§ Problem to work on: Set down exactly the lines in the records below that run from the line with "WRITE(spread_B0) without proper" to the line with "Current Instruction I-8274", inclusive, and nothing more.

§ Provided data:
▼

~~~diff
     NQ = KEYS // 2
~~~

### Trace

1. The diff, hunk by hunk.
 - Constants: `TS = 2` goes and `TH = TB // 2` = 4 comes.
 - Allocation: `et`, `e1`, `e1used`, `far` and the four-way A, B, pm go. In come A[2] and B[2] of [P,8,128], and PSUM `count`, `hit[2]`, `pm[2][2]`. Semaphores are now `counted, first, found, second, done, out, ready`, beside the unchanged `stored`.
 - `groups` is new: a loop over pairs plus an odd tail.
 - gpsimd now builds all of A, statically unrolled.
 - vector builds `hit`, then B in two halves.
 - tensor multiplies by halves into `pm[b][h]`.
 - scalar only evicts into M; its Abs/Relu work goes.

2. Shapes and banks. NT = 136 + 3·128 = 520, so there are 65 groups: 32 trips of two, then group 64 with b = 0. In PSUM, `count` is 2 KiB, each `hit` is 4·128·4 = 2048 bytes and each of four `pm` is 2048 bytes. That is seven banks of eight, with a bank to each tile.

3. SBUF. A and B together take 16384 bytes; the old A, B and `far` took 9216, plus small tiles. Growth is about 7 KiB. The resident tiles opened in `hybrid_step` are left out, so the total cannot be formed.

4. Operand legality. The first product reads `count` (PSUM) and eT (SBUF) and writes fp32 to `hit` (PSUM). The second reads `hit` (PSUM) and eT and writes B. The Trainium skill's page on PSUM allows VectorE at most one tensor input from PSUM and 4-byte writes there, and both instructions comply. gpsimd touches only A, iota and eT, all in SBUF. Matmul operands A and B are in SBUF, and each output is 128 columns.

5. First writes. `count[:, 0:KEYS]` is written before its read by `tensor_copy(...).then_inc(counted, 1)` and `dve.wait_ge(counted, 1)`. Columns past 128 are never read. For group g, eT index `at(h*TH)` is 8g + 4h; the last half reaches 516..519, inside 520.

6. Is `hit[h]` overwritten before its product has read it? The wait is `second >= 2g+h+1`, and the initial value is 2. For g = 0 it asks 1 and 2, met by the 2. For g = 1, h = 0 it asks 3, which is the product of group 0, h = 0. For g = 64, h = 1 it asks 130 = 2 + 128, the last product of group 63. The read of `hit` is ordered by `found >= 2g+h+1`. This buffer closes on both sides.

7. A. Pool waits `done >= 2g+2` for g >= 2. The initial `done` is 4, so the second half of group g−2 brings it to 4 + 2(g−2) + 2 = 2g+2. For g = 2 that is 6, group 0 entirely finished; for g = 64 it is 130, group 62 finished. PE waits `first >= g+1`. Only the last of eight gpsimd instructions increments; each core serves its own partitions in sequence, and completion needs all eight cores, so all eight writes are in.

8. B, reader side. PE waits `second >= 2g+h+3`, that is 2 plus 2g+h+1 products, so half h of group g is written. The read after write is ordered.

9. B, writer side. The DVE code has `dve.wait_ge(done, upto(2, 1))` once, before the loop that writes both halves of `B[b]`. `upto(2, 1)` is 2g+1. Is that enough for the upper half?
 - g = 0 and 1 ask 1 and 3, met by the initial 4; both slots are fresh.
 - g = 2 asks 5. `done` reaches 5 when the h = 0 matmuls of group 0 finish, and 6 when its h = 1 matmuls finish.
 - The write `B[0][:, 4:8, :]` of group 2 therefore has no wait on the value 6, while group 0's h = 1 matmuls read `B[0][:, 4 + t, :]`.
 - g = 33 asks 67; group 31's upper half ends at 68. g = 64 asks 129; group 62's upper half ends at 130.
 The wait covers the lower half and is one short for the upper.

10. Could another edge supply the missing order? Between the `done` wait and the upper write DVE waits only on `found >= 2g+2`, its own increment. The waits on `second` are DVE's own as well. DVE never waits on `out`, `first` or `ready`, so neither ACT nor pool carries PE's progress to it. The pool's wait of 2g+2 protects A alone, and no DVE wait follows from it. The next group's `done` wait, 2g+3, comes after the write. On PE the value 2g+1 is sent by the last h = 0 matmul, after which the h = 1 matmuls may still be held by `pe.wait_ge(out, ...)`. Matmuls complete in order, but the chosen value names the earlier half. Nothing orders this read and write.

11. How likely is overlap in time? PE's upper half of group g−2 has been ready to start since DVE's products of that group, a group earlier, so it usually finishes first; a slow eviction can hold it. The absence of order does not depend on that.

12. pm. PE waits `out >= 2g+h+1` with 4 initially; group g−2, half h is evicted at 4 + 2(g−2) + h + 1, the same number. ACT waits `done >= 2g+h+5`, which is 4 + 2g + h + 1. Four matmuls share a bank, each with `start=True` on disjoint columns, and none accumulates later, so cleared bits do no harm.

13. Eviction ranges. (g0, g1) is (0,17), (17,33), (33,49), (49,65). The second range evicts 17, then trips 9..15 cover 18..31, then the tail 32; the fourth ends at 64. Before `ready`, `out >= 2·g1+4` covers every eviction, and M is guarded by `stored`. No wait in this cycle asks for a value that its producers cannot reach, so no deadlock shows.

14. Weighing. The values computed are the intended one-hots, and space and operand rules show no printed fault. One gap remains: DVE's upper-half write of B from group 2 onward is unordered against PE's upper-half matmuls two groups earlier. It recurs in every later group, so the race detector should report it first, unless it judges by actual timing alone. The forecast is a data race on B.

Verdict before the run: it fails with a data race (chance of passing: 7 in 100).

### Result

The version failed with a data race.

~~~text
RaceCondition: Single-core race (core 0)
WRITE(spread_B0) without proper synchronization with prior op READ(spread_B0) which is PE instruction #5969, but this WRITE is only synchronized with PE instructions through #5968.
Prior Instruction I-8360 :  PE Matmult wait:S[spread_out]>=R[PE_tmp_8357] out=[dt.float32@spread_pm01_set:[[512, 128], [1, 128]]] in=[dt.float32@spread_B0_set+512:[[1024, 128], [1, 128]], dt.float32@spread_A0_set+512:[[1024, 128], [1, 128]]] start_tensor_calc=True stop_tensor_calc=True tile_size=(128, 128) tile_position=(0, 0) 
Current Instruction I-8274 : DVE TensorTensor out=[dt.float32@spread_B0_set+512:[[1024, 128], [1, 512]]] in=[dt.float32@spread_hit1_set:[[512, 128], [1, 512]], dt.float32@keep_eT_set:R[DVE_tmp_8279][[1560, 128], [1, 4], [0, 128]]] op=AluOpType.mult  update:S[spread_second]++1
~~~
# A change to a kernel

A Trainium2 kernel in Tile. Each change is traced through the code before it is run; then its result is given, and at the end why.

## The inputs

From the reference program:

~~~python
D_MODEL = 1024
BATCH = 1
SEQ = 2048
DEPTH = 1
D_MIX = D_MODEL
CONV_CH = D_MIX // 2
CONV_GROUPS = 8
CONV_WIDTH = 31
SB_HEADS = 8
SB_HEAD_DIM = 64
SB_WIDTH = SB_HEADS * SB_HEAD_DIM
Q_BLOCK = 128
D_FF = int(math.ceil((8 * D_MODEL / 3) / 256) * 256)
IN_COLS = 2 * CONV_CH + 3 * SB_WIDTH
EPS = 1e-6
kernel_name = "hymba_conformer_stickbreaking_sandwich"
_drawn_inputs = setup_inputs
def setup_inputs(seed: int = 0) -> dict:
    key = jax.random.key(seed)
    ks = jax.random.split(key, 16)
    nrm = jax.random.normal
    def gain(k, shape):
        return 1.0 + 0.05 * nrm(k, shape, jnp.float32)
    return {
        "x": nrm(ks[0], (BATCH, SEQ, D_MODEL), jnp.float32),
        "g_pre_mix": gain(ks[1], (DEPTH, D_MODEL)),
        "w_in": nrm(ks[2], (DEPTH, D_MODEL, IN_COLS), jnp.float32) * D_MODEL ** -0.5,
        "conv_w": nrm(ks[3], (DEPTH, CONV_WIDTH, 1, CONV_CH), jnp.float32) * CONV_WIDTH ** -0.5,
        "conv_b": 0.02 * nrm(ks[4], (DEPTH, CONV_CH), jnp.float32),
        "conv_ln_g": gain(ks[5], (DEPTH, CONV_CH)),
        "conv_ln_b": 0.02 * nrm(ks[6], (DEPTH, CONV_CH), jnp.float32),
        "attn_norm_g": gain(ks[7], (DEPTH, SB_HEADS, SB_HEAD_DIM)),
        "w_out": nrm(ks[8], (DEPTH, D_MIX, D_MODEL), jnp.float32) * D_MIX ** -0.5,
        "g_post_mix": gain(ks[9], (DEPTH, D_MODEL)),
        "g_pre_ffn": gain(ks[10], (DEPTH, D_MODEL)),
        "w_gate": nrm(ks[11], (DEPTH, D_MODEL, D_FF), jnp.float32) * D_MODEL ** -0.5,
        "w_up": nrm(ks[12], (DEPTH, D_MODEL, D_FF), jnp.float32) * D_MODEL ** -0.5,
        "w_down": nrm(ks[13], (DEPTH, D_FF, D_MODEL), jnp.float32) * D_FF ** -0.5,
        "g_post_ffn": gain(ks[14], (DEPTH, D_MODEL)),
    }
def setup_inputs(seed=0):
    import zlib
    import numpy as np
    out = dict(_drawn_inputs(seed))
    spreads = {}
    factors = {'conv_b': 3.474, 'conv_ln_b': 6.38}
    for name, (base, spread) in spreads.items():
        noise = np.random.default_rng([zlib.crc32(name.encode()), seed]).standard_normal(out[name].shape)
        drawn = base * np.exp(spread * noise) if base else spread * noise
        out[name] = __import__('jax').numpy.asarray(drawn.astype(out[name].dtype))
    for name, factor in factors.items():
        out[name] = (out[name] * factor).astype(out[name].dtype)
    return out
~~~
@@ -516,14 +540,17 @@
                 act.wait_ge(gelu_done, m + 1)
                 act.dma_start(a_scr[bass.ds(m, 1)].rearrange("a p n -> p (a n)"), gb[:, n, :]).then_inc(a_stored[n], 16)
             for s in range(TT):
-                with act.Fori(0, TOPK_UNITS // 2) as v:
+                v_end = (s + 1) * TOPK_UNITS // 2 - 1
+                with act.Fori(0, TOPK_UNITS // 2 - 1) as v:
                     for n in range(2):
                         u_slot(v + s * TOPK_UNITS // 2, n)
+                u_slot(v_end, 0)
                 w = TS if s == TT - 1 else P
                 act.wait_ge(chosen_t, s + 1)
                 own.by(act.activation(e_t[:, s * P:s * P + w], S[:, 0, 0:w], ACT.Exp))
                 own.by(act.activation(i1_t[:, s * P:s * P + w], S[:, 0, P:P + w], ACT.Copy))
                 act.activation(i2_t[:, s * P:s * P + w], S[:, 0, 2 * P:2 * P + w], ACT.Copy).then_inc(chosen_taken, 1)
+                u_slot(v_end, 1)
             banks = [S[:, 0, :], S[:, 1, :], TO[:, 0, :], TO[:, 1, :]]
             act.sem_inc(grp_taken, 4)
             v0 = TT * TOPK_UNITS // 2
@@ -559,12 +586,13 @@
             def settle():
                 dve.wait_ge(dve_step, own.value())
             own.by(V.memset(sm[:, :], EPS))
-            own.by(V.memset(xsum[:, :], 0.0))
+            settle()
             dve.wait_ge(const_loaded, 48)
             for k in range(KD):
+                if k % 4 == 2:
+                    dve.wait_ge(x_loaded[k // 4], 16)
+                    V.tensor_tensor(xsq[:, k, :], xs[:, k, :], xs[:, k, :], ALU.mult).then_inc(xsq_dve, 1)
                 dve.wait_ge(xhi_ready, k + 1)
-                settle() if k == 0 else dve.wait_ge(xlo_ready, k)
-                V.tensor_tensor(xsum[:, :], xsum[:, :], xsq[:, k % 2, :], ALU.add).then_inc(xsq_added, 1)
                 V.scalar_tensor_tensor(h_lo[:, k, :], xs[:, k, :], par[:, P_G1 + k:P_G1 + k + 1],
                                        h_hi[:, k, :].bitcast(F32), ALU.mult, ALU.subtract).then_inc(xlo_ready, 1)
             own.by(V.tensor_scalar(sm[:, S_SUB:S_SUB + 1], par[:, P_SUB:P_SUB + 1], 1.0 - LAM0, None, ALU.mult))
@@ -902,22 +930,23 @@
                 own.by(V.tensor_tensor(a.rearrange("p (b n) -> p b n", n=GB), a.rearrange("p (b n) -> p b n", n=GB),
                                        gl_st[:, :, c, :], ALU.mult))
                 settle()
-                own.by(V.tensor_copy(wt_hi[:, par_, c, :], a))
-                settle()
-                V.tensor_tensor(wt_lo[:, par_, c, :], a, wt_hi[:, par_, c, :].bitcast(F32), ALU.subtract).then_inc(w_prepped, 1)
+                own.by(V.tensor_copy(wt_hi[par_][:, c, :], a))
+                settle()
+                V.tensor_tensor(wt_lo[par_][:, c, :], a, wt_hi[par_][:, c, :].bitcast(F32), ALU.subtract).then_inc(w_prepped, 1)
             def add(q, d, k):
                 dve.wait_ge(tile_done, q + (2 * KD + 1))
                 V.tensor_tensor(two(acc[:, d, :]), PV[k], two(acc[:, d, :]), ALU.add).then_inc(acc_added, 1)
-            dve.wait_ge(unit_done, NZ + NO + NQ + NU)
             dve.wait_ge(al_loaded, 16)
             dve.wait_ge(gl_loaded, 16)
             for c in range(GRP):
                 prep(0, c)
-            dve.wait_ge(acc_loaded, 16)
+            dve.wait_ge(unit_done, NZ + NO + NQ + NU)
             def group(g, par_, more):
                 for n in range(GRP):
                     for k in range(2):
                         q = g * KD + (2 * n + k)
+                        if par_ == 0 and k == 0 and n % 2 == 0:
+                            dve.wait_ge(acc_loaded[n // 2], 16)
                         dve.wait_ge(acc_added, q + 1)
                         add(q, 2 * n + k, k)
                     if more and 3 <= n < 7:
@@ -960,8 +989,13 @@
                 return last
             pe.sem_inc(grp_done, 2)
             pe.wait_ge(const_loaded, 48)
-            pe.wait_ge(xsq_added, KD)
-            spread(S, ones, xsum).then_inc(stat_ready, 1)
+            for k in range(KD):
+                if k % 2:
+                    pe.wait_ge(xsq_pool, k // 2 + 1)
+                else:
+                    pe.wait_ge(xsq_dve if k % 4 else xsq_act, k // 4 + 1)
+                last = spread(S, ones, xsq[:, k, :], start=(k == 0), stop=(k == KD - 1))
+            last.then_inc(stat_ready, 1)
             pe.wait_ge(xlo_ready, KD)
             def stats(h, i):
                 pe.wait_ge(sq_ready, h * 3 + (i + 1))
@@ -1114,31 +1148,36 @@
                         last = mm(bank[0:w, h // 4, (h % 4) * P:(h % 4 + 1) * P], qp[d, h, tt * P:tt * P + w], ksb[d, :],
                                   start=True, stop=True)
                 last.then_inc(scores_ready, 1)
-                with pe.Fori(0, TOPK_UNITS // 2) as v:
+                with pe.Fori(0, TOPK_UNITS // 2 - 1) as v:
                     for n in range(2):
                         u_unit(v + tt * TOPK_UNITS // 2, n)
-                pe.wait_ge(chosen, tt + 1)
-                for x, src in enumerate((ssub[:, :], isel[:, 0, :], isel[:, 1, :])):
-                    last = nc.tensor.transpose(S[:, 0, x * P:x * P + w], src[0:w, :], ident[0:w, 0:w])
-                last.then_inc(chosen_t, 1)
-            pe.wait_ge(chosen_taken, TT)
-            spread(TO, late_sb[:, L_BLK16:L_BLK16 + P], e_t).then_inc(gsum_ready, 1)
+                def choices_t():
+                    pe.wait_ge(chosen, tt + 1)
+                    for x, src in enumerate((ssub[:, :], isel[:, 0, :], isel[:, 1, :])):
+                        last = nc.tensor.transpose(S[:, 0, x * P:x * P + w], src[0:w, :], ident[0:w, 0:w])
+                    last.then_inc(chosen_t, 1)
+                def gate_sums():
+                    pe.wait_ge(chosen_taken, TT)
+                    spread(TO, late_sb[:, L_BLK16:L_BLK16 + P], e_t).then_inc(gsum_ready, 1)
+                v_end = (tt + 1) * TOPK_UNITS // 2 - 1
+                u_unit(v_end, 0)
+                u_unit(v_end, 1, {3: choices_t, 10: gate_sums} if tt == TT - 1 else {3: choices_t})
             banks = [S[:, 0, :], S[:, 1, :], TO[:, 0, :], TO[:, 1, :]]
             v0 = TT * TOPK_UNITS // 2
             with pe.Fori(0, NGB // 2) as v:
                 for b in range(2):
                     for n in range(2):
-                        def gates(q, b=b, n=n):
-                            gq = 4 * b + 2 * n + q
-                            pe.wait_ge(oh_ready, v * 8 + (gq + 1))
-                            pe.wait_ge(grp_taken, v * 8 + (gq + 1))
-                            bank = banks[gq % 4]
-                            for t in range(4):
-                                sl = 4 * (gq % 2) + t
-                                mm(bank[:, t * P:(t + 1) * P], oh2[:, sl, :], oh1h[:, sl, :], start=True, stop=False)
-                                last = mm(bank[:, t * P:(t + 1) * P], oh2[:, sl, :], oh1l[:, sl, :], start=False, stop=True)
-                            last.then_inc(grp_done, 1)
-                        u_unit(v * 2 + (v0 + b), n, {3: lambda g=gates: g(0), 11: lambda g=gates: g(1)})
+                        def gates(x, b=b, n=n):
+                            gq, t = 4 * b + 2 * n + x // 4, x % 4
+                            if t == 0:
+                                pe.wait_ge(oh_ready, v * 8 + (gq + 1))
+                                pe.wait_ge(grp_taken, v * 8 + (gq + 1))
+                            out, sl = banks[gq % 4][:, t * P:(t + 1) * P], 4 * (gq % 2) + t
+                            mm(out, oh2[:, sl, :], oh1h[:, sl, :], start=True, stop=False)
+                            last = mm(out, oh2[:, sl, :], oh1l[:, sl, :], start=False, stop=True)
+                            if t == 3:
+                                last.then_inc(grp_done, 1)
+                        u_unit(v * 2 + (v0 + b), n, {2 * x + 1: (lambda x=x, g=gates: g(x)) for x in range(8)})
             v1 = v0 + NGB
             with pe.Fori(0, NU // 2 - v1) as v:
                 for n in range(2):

▲

§ Exercise result:
WRITE(spread_B0) without proper synchronization with prior op READ(spread_B0) which is PE instruction #5969, but this WRITE is only synchronized with PE instructions through #5968.
Prior Instruction I-8360 :  PE Matmult wait:S[spread_out]>=R[PE_tmp_8357] out=[dt.float32@spread_pm01_set:[[512, 128], [1, 128]]] in=[dt.float32@spread_B0_set+512:[[1024, 128], [1, 128]], dt.float32@spread_A0_set+512:[[1024, 128], [1, 128]]] start_tensor_calc=True stop_tensor_calc=True tile_size=(128, 128) tile_position=(0, 0) 
Current Instruction I-8274 : DVE TensorTensor out=[dt.float32@spread_B0_set+512:[[1024, 128], [1, 512]]] in=[dt.float32@spread_hit1_set:[[512, 128], [1, 512]], dt.float32@keep_eT_set:R[DVE_tmp_8279][[1560, 128], [1, 4], [0, 128]]] op=AluOpType.mult  update:S[spread_second]++1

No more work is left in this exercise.